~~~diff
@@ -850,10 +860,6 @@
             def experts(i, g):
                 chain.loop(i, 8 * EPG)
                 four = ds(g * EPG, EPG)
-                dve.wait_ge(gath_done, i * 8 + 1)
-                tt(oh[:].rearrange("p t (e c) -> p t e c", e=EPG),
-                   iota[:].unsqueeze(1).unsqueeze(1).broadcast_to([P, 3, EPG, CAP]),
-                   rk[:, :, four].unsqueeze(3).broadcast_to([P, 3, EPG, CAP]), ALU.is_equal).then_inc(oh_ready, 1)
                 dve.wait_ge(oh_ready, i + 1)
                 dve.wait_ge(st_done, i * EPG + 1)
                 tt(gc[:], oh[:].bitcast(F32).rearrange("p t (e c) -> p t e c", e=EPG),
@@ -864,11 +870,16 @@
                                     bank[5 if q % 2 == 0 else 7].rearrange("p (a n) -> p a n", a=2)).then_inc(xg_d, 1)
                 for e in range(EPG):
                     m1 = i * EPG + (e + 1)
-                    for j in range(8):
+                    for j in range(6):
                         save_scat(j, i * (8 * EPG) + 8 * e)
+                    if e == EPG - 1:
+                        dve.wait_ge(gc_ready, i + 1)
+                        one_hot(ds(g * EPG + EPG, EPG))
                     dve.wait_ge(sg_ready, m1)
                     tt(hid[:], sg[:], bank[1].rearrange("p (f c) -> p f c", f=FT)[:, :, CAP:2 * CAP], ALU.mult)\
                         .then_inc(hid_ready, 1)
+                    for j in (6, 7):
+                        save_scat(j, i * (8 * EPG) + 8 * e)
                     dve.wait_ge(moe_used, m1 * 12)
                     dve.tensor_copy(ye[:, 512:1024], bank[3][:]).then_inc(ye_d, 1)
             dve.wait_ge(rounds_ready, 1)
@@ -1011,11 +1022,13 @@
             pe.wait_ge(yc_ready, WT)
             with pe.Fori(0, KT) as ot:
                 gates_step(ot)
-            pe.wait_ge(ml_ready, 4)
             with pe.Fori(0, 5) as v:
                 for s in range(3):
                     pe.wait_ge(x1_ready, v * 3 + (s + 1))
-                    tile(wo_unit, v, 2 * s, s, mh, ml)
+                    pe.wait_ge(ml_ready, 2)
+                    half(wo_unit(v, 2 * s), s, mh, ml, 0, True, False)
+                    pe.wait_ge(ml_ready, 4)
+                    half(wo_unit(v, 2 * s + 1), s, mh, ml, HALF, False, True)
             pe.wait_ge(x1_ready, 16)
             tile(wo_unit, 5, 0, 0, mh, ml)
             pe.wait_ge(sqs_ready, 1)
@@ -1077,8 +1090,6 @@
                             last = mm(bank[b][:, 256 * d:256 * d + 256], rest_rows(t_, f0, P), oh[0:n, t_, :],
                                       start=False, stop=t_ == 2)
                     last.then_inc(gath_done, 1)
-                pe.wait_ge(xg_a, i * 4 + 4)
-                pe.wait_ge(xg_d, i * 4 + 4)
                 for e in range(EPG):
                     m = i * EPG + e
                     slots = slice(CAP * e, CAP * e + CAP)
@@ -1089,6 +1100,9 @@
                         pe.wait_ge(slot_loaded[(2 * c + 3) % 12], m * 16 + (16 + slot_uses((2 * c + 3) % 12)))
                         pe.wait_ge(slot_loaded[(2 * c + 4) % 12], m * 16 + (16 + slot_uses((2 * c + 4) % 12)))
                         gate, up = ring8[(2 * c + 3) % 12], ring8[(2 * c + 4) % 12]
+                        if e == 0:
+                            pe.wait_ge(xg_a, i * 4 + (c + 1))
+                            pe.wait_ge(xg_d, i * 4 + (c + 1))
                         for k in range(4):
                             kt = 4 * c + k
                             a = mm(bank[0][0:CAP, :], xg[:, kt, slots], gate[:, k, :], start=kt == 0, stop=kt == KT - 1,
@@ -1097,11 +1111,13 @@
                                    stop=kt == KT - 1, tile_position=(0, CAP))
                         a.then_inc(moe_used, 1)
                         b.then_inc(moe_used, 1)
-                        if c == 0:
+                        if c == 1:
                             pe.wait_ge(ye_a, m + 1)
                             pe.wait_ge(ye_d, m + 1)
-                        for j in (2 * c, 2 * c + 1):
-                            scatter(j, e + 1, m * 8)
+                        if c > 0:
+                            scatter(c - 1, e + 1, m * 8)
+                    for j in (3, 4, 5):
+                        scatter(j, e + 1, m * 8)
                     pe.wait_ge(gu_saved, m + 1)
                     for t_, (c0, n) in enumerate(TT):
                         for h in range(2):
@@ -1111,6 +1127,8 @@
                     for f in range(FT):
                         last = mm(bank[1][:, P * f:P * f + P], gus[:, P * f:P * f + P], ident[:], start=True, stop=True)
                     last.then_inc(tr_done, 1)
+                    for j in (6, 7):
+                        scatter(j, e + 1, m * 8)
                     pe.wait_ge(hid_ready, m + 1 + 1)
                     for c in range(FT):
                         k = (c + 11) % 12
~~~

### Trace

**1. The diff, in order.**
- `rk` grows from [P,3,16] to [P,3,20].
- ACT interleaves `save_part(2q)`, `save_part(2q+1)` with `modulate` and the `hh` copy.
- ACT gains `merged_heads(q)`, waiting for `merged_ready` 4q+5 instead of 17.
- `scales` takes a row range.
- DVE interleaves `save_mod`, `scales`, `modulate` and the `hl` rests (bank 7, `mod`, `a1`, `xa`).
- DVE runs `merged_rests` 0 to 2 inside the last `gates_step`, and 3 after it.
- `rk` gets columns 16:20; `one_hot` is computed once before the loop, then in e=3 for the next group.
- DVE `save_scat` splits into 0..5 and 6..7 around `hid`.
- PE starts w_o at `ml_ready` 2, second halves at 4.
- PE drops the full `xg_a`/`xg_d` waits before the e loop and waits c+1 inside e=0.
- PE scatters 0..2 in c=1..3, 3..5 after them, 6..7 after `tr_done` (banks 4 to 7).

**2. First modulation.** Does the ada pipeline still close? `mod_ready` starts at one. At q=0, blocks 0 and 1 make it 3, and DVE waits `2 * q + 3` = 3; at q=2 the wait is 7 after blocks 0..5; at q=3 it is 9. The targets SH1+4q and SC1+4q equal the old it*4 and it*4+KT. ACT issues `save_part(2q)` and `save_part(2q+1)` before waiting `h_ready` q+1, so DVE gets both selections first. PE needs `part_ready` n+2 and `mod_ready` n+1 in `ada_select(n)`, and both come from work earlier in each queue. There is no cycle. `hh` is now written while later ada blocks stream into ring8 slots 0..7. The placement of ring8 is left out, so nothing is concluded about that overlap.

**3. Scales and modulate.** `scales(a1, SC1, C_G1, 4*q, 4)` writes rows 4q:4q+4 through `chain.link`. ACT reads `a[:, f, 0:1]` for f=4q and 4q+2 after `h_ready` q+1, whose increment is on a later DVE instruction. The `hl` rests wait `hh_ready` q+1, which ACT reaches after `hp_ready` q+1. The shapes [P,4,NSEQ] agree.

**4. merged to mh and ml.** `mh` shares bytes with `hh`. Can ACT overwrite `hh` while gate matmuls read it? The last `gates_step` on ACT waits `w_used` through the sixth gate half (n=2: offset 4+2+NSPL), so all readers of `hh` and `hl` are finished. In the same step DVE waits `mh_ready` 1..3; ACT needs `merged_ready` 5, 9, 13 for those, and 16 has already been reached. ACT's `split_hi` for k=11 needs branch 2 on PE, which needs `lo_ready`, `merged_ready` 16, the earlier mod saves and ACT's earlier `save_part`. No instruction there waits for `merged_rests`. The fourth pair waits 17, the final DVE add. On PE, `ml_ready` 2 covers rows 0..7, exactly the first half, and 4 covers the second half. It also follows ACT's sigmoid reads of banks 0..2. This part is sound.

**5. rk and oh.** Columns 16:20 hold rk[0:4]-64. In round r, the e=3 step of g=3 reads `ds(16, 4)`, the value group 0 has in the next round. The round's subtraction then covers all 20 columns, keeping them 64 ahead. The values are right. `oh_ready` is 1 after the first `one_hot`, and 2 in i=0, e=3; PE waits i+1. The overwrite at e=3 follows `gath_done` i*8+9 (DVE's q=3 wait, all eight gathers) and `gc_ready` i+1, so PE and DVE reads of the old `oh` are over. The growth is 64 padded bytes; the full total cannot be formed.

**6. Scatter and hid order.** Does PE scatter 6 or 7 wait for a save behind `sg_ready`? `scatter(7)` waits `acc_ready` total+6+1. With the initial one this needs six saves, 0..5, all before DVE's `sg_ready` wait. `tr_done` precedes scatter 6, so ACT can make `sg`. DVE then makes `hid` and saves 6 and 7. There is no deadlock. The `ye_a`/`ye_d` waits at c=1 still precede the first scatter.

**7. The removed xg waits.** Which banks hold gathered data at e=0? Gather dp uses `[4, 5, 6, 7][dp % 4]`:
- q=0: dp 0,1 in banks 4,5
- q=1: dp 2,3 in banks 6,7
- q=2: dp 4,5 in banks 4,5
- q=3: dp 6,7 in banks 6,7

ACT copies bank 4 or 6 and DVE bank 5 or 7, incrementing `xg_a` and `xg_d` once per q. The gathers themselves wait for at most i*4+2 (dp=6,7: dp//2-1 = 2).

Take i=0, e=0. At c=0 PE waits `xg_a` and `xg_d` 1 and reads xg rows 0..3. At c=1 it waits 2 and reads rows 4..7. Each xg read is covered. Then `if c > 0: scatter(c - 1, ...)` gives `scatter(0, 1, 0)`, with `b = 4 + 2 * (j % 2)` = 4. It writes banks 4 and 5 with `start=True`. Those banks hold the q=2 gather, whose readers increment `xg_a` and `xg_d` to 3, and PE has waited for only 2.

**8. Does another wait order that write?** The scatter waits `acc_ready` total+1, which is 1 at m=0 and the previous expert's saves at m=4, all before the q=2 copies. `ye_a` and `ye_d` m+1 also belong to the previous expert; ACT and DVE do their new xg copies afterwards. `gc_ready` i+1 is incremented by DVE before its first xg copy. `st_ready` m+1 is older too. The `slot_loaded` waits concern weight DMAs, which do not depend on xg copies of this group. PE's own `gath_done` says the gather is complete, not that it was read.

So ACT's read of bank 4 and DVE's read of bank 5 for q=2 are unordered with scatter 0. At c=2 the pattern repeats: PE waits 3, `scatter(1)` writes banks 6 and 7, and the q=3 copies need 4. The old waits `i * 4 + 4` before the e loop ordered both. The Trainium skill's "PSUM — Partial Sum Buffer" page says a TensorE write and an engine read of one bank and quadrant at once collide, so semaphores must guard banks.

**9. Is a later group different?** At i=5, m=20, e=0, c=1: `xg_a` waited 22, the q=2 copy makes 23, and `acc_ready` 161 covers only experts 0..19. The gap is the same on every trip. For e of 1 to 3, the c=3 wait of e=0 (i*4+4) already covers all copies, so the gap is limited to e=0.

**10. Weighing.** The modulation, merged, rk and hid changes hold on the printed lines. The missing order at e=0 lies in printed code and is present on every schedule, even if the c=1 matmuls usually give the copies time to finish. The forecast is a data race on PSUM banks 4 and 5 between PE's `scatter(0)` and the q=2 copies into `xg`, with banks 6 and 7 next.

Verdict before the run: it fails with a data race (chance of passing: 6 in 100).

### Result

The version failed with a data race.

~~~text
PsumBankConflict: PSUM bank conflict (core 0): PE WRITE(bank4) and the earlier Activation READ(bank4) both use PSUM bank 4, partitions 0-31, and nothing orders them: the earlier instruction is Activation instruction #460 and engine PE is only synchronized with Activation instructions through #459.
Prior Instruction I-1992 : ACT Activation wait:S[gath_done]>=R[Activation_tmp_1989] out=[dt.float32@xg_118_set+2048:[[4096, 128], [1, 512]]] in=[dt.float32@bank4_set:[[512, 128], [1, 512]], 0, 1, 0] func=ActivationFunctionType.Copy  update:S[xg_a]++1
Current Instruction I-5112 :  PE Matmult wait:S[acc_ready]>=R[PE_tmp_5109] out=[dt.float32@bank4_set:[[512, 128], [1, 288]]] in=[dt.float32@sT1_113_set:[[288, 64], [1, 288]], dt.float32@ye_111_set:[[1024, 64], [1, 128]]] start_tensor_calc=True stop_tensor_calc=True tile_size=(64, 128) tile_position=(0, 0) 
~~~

===

Number of lines containing the word "interleaves" in the material above: report this figure and nothing more.

2